**Supplied records:**
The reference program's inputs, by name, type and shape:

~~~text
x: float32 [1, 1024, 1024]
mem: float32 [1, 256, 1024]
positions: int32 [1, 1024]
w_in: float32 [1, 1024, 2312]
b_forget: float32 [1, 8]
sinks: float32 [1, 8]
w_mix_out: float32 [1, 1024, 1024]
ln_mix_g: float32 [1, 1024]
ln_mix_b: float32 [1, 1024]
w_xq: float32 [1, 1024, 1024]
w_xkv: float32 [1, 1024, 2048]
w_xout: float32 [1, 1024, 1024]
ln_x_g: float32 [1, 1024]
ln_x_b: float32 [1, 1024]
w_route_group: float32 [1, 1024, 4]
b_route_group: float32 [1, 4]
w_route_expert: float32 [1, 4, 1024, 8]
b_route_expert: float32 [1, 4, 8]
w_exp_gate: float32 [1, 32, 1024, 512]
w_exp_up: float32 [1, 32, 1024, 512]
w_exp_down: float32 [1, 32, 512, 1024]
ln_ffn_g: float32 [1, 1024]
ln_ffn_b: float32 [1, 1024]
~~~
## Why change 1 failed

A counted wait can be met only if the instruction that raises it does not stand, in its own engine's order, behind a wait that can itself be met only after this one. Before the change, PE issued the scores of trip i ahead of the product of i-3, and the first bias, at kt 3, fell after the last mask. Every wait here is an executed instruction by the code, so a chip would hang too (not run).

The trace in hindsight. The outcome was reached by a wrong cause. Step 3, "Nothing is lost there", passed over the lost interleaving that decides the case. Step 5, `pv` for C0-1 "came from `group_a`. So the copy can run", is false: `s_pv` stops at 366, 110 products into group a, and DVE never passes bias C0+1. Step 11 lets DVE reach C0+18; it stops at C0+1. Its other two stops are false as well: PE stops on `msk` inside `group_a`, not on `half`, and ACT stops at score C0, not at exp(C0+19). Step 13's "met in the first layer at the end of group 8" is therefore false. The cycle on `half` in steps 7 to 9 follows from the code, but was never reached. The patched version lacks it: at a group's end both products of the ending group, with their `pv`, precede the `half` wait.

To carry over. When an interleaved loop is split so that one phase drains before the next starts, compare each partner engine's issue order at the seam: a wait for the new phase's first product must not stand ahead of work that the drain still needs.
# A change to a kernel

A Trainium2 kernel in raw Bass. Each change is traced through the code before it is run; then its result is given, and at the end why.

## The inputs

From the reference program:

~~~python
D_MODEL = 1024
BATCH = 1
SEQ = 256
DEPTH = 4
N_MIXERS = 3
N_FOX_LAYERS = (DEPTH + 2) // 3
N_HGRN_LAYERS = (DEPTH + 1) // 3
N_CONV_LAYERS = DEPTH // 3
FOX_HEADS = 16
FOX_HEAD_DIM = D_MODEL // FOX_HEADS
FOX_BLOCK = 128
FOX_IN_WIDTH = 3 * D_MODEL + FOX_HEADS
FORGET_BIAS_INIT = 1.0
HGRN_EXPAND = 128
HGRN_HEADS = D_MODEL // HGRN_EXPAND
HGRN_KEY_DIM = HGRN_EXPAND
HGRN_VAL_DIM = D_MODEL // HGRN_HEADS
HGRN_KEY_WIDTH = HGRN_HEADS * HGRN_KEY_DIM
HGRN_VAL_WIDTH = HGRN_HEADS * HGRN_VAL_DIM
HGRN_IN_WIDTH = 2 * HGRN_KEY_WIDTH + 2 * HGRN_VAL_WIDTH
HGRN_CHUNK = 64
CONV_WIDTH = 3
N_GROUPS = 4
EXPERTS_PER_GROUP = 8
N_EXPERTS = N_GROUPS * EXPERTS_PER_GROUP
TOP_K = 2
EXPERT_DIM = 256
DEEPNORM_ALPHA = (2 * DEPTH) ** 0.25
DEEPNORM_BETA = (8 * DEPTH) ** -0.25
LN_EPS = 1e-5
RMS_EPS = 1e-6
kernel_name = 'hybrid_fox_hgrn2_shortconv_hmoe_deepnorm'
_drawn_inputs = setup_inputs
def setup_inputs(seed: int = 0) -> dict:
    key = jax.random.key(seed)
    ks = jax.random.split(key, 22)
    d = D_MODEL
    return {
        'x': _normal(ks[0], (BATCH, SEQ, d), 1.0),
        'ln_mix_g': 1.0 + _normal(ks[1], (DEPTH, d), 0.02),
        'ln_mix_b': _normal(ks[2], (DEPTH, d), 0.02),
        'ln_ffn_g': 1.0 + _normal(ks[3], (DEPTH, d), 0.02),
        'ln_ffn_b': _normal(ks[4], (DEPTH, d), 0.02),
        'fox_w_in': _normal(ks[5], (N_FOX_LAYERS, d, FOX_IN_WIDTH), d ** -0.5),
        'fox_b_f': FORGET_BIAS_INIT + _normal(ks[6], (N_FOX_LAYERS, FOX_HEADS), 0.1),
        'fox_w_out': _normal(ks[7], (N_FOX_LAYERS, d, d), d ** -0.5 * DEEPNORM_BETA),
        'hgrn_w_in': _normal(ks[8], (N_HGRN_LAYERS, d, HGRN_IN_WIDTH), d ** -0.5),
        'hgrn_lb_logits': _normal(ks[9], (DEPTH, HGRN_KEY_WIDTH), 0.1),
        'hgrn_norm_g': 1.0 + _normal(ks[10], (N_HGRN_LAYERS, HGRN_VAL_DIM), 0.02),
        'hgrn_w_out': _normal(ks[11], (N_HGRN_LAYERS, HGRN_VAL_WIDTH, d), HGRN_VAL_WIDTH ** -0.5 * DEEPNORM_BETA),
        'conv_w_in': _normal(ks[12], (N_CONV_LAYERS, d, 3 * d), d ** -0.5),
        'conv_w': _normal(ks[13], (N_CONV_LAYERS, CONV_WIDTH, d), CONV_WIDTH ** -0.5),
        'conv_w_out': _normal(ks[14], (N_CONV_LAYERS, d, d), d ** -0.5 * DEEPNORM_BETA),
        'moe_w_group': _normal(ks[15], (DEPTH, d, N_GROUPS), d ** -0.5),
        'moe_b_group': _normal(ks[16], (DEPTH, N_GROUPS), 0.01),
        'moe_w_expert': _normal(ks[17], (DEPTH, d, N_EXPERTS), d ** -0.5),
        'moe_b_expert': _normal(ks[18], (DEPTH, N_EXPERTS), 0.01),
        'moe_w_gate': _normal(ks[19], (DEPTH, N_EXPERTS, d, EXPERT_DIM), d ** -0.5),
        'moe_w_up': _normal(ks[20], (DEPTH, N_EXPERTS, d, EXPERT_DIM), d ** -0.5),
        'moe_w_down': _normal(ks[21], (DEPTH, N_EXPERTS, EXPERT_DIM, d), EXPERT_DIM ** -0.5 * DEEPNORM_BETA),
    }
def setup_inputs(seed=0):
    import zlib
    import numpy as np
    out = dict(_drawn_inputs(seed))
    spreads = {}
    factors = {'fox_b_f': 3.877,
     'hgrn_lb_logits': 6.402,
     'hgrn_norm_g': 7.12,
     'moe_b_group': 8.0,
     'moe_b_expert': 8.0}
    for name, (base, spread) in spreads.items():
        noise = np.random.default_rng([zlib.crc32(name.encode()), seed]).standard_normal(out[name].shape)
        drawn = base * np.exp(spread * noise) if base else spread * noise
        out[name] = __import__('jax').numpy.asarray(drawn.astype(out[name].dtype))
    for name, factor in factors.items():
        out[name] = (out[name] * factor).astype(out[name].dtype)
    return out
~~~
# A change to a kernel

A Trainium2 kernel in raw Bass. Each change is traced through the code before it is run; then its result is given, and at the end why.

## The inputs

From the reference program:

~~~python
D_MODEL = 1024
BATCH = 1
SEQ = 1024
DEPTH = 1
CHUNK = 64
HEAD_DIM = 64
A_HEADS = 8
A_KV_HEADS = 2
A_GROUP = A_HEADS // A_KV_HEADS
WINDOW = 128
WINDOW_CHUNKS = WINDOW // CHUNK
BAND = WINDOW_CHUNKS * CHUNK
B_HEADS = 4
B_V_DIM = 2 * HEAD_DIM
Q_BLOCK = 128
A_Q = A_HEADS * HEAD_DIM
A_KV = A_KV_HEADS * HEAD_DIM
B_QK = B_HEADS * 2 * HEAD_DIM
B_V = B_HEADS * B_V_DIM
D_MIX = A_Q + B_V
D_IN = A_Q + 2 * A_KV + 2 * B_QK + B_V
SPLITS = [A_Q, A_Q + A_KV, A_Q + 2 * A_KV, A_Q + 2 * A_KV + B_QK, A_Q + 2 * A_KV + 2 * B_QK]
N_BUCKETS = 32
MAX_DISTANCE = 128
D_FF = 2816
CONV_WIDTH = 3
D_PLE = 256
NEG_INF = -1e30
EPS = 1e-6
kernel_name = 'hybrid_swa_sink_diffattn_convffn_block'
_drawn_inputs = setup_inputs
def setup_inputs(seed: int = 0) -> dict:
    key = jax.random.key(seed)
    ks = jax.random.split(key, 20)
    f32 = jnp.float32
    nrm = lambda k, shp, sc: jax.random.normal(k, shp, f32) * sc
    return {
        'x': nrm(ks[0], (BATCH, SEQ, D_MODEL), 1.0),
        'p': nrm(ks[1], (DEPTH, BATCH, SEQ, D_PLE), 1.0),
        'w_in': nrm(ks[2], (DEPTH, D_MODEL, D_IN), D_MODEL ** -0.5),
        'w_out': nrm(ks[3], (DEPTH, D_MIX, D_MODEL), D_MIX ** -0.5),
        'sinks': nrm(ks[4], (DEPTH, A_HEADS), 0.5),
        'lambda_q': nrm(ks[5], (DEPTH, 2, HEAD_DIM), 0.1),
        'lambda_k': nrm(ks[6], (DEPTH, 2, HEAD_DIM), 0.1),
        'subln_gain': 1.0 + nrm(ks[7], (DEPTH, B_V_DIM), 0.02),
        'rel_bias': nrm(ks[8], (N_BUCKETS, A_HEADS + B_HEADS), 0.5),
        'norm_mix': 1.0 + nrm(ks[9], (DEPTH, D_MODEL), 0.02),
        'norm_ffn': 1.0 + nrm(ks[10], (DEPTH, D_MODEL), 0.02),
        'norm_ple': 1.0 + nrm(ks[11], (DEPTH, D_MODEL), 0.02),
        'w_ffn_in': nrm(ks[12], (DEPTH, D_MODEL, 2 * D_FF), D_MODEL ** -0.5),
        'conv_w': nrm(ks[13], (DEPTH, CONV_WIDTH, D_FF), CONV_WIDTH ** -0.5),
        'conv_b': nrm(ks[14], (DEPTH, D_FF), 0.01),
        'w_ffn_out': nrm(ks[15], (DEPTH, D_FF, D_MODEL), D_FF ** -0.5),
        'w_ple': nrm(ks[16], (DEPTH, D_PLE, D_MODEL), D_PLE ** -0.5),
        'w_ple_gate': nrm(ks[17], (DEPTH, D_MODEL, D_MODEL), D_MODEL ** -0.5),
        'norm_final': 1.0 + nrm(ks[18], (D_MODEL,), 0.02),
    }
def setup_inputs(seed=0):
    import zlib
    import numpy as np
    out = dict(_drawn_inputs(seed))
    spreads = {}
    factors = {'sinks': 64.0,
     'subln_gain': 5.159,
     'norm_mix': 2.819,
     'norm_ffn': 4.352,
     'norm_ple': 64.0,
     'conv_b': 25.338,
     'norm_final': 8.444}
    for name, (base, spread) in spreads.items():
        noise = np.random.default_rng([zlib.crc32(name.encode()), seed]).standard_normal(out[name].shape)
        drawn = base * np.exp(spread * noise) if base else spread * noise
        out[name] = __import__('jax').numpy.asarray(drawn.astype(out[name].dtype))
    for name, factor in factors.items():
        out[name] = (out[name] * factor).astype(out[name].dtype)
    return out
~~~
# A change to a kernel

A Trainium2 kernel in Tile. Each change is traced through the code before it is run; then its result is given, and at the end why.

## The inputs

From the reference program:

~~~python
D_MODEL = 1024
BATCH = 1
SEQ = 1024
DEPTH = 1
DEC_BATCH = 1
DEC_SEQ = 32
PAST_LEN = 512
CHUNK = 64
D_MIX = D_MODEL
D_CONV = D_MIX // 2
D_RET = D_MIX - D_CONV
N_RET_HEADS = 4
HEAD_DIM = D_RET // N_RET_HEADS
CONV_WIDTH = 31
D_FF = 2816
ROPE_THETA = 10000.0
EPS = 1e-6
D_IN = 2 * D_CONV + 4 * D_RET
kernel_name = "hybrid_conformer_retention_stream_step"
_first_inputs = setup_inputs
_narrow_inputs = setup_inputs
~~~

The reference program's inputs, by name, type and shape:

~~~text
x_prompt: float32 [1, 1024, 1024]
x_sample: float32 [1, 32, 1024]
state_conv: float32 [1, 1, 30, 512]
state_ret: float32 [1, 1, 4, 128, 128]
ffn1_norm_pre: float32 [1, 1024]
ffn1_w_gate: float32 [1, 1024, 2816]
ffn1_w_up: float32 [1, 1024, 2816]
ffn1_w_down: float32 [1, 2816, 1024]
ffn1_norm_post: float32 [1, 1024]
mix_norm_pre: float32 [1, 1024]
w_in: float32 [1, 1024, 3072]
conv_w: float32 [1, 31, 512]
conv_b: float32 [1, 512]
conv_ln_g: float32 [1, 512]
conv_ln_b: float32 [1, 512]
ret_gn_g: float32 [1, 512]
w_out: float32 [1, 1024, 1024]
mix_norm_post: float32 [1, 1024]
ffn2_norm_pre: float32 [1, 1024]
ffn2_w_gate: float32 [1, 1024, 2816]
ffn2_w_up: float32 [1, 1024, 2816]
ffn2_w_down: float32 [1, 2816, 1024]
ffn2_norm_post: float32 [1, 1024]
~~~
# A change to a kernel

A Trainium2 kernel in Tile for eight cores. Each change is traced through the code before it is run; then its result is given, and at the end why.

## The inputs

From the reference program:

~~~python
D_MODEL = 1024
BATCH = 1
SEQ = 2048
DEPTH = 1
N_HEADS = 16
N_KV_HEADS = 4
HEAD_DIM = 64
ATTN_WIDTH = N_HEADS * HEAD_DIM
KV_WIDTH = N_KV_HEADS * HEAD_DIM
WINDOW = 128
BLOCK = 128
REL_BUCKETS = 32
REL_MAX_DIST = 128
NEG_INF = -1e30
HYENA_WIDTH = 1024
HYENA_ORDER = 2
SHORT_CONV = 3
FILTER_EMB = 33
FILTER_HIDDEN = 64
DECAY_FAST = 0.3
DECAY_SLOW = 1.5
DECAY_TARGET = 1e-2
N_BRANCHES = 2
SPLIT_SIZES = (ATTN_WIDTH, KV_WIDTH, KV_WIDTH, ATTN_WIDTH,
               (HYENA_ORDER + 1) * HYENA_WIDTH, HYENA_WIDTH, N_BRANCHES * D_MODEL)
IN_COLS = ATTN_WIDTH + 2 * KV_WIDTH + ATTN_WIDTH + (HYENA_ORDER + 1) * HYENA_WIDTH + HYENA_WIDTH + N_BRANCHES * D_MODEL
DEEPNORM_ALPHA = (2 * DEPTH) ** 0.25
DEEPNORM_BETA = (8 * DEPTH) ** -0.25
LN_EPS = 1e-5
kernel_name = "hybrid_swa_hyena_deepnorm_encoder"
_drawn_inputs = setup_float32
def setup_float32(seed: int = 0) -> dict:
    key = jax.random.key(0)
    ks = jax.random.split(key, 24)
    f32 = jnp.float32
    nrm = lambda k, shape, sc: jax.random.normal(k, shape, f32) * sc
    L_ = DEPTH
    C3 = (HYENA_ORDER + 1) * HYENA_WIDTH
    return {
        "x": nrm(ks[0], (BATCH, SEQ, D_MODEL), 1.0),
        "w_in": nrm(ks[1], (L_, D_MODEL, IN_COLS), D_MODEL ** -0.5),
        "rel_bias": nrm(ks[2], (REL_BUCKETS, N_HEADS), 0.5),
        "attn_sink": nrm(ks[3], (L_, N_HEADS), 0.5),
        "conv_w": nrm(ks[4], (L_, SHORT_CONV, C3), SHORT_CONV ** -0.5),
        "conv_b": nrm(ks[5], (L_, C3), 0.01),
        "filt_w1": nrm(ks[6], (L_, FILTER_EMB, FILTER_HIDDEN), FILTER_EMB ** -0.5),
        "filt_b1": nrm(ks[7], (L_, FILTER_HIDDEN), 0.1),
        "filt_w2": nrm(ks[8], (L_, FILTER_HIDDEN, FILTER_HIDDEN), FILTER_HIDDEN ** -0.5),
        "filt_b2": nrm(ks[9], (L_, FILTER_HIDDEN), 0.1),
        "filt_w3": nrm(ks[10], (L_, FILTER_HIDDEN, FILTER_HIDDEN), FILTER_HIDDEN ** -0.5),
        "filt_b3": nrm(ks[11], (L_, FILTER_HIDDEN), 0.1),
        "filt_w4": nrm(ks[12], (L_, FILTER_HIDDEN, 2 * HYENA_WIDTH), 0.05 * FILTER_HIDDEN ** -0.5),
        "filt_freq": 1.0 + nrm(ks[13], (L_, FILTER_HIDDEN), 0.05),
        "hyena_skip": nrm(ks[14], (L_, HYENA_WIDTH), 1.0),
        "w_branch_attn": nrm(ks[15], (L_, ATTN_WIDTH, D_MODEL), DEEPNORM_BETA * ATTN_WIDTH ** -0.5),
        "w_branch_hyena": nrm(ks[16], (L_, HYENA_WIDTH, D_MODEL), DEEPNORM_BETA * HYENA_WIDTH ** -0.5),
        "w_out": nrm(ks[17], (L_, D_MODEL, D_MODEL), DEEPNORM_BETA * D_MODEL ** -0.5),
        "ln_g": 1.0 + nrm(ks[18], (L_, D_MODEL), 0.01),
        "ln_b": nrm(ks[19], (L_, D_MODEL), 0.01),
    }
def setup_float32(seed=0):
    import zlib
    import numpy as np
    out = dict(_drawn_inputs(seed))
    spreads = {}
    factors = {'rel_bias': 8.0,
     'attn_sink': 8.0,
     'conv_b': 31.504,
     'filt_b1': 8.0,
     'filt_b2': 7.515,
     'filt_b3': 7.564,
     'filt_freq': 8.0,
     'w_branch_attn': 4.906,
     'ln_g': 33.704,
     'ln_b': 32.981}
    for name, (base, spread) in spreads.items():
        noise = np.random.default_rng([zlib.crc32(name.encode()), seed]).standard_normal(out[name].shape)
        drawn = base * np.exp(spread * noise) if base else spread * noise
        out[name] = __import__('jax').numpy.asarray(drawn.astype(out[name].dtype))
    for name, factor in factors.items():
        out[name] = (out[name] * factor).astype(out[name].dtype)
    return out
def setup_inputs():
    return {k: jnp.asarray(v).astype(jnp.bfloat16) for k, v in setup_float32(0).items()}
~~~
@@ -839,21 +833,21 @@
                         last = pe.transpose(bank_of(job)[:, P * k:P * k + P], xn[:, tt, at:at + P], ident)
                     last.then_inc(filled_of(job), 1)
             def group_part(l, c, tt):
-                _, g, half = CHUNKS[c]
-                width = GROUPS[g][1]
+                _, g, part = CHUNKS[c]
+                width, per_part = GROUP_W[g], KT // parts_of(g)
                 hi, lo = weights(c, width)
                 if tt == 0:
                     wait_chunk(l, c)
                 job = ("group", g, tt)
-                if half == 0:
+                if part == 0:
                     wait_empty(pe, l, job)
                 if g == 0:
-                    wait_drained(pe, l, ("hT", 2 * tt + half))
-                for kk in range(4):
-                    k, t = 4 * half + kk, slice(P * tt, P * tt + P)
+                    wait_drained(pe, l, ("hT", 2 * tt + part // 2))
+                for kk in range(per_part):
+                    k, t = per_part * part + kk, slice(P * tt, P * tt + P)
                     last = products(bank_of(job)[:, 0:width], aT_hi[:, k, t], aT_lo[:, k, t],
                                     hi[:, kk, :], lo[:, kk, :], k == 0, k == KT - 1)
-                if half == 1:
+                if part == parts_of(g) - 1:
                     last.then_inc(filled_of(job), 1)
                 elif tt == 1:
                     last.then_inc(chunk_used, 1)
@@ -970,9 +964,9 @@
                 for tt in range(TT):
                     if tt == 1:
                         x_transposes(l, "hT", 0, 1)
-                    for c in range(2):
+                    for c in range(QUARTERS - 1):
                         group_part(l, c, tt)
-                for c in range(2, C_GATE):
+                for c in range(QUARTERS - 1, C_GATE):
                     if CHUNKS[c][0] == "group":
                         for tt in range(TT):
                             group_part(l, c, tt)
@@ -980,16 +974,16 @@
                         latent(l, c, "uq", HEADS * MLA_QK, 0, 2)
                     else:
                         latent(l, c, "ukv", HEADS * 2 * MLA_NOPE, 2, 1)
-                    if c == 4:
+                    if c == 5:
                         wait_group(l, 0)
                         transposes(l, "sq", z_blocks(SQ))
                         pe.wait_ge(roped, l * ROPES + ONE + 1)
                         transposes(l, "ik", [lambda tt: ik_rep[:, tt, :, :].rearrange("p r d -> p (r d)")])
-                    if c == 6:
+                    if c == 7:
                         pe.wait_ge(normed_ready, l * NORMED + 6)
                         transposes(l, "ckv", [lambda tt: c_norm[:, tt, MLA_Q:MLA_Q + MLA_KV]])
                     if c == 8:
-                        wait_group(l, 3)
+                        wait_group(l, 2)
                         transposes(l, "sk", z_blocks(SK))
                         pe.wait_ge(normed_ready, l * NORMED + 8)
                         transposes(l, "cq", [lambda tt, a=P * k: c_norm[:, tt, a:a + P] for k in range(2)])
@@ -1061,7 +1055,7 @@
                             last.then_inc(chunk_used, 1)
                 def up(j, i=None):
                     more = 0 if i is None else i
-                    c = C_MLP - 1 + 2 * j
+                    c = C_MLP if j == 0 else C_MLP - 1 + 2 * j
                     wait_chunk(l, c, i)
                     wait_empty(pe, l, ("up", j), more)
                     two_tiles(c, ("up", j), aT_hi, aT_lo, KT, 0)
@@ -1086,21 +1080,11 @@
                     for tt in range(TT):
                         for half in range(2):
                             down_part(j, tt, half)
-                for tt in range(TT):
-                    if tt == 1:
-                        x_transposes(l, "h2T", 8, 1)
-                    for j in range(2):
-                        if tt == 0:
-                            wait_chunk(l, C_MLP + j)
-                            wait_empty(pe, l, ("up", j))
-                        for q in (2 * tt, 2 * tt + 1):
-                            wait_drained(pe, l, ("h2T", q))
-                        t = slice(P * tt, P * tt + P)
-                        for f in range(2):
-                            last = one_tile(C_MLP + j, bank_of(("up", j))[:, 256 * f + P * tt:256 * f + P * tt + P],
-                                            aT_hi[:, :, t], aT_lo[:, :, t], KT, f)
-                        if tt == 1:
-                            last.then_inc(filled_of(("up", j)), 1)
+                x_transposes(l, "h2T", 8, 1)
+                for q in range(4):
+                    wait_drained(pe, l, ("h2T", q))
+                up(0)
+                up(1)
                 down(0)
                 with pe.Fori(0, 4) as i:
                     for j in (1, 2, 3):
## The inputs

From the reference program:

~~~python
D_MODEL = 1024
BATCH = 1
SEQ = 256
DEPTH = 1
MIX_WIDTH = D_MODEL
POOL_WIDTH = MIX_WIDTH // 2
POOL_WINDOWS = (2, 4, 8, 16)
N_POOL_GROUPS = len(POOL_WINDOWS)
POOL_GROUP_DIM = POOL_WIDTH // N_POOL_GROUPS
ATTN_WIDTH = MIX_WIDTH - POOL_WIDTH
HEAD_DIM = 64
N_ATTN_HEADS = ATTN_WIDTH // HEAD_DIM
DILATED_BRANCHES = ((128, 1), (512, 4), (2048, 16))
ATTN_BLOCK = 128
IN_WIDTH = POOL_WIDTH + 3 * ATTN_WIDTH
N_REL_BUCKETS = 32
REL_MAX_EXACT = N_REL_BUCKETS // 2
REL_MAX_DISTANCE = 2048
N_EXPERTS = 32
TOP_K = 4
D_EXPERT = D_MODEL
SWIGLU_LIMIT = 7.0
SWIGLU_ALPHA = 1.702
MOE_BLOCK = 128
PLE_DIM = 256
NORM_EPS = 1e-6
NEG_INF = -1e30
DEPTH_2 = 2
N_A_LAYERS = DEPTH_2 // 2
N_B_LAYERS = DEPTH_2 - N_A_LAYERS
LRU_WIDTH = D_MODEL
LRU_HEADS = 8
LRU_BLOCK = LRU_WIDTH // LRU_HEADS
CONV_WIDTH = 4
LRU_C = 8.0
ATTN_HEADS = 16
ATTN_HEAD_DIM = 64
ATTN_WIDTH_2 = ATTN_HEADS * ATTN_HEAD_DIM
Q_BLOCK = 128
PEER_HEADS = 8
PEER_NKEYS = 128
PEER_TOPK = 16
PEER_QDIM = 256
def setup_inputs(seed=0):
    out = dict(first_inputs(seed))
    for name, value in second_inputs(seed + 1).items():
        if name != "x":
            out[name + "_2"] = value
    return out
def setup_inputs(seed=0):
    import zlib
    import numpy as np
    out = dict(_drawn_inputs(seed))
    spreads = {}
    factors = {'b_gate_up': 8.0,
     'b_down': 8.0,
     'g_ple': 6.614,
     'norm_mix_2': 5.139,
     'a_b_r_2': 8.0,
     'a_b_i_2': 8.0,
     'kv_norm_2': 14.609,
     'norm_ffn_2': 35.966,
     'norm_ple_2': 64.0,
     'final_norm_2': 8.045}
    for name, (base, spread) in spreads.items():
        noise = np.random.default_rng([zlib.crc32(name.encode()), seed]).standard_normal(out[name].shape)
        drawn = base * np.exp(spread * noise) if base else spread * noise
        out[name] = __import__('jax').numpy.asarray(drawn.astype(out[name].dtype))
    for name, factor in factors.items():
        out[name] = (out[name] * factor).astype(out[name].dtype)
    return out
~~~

**Work task:** Go through the listing above. Show each line where the word "more" is found.

**Exercise result:**
                     more = 0 if i is None else i
                     wait_empty(pe, l, ("up", j), more)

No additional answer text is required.